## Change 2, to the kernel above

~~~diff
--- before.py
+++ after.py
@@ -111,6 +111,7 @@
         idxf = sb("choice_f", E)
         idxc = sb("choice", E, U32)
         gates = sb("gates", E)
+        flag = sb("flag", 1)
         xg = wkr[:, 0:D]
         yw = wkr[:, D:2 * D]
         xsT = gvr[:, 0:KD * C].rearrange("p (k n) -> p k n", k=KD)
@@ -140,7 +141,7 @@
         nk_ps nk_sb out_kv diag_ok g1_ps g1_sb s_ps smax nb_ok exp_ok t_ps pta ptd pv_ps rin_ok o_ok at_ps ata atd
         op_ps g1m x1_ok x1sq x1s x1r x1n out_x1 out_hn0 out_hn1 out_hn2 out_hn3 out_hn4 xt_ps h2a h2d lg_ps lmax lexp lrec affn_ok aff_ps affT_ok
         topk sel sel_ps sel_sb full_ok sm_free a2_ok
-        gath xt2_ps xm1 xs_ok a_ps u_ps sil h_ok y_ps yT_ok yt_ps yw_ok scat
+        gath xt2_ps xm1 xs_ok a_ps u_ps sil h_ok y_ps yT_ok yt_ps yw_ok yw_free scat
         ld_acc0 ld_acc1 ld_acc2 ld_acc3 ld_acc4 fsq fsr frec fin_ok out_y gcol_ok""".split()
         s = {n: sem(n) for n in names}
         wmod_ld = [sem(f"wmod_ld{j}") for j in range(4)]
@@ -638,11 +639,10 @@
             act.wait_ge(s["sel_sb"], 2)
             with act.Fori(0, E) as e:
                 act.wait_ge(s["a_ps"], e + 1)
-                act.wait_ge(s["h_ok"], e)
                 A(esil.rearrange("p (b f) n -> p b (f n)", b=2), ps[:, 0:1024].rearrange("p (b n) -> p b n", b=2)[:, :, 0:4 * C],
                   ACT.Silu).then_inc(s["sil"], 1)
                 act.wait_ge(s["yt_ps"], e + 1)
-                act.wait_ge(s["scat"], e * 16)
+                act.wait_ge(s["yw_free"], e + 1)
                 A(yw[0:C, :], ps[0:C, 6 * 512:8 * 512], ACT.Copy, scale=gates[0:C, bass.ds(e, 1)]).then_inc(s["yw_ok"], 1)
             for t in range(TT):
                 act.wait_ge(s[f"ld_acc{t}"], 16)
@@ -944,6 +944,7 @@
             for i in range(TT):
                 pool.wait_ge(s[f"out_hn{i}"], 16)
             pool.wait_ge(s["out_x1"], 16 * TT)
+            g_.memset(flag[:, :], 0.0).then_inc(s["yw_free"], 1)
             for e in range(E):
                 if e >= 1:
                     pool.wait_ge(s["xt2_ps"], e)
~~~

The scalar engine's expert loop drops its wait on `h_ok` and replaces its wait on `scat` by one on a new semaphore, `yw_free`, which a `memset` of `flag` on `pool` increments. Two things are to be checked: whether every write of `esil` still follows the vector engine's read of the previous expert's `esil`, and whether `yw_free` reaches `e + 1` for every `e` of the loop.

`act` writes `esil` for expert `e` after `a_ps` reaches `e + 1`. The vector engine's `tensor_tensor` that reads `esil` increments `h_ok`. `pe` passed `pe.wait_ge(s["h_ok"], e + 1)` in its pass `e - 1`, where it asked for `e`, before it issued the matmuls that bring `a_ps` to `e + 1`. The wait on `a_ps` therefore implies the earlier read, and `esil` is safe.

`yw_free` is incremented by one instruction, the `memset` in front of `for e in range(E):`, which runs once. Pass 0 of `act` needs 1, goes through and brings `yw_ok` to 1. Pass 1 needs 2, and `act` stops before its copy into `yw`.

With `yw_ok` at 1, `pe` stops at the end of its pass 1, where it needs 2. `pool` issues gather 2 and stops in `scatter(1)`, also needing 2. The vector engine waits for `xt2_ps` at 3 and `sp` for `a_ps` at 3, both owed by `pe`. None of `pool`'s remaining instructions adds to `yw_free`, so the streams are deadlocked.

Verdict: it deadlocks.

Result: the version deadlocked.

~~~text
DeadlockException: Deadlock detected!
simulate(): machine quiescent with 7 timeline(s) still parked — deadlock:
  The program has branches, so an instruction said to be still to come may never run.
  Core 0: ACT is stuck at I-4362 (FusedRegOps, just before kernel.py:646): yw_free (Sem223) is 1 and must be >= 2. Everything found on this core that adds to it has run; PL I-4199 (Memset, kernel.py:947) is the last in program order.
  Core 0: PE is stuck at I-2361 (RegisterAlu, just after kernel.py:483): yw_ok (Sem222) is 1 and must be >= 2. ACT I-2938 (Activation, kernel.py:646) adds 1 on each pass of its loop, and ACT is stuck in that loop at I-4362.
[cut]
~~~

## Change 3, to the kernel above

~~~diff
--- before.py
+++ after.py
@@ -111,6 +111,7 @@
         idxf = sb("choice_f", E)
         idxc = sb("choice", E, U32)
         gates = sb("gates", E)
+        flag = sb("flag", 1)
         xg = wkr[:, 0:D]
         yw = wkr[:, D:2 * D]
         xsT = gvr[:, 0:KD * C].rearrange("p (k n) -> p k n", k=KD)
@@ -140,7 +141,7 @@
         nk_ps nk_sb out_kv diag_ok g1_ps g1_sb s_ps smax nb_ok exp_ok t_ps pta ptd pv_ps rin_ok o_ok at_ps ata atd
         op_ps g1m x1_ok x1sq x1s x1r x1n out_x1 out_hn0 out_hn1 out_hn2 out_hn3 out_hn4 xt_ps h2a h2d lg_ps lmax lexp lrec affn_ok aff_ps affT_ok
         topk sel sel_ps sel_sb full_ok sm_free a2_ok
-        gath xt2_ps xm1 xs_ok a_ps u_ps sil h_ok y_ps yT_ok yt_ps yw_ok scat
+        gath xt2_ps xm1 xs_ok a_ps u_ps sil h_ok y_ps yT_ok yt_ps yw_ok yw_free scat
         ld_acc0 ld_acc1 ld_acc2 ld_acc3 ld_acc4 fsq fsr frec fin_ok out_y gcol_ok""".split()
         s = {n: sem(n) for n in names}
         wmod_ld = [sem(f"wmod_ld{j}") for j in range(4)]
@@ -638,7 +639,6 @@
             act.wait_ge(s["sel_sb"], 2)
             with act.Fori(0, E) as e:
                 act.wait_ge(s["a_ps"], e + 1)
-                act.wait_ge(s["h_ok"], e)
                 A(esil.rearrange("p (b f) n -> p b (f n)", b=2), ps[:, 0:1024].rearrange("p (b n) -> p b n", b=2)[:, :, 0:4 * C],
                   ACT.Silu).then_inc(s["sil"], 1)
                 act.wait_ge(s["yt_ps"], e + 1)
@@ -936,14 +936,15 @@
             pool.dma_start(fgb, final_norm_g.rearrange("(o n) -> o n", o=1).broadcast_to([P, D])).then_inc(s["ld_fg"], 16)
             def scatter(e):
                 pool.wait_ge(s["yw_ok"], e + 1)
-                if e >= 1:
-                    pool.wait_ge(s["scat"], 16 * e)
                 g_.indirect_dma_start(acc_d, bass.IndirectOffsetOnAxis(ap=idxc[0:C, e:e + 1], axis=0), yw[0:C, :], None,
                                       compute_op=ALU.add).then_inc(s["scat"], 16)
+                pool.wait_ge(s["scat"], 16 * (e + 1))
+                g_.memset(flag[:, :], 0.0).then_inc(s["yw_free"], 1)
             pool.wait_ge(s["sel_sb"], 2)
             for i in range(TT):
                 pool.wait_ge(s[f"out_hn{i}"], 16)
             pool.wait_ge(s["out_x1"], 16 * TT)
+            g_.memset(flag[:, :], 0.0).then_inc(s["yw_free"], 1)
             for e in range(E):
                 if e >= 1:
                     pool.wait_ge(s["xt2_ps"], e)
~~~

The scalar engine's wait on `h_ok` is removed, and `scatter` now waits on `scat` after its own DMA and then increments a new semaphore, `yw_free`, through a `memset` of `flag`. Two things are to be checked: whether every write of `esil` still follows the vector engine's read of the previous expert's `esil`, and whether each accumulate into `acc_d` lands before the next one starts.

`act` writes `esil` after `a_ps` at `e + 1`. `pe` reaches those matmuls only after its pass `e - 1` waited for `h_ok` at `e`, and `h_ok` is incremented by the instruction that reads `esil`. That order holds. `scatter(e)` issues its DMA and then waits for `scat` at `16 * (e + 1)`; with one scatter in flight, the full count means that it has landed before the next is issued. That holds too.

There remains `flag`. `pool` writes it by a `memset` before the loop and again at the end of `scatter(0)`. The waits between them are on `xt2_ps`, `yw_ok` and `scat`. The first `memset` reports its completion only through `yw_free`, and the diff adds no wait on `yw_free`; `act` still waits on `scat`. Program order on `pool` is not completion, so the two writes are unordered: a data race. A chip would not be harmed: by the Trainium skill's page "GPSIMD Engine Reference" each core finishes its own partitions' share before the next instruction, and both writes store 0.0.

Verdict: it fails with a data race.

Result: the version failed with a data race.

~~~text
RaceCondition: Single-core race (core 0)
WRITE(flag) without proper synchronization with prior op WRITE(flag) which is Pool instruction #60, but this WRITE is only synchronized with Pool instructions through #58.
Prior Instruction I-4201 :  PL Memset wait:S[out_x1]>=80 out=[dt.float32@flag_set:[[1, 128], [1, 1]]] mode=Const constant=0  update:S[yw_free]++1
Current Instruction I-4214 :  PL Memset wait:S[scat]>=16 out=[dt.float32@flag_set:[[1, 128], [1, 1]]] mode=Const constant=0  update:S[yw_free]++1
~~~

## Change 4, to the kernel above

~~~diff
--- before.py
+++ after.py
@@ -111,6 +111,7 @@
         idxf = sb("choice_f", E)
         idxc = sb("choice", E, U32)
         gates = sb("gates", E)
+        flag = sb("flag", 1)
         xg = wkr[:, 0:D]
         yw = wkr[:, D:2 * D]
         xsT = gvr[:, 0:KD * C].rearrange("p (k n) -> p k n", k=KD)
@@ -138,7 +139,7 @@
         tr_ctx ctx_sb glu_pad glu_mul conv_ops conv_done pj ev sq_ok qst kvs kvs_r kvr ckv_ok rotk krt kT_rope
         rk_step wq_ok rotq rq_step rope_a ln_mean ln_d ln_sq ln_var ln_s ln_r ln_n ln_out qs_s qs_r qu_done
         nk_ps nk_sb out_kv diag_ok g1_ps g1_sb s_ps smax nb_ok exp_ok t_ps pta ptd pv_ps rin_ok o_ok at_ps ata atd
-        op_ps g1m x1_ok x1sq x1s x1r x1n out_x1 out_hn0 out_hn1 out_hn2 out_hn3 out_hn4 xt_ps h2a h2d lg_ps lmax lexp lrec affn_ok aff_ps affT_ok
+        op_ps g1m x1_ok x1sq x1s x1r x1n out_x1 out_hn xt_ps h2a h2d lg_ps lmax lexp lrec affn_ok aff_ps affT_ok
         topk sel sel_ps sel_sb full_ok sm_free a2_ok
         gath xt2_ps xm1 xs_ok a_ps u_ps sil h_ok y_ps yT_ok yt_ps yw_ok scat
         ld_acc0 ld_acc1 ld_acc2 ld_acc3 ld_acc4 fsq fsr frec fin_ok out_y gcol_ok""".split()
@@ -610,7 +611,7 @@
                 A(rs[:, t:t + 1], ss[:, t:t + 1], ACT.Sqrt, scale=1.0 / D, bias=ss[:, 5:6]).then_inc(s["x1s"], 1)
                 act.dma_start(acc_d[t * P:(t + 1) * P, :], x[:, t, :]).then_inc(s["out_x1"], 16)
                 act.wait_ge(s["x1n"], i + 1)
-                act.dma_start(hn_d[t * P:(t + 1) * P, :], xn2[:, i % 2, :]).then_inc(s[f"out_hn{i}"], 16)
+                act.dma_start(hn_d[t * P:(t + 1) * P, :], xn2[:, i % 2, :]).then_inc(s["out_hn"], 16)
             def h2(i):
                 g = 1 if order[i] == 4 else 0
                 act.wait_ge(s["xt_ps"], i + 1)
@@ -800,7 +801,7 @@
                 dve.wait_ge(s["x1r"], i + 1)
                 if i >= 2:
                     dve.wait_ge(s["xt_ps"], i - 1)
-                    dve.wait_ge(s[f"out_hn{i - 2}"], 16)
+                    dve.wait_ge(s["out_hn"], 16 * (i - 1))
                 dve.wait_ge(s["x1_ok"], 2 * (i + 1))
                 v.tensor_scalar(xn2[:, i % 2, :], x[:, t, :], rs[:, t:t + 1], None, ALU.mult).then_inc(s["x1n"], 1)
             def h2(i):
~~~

- Exercise goal
Filter the entries down to the lines containing "mode". Copy each of those lines.

- Solved exercise
Prior Instruction I-4201 :  PL Memset wait:S[out_x1]>=80 out=[dt.float32@flag_set:[[1, 128], [1, 1]]] mode=Const constant=0  update:S[yw_free]++1
Current Instruction I-4214 :  PL Memset wait:S[scat]>=16 out=[dt.float32@flag_set:[[1, 128], [1, 1]]] mode=Const constant=0  update:S[yw_free]++1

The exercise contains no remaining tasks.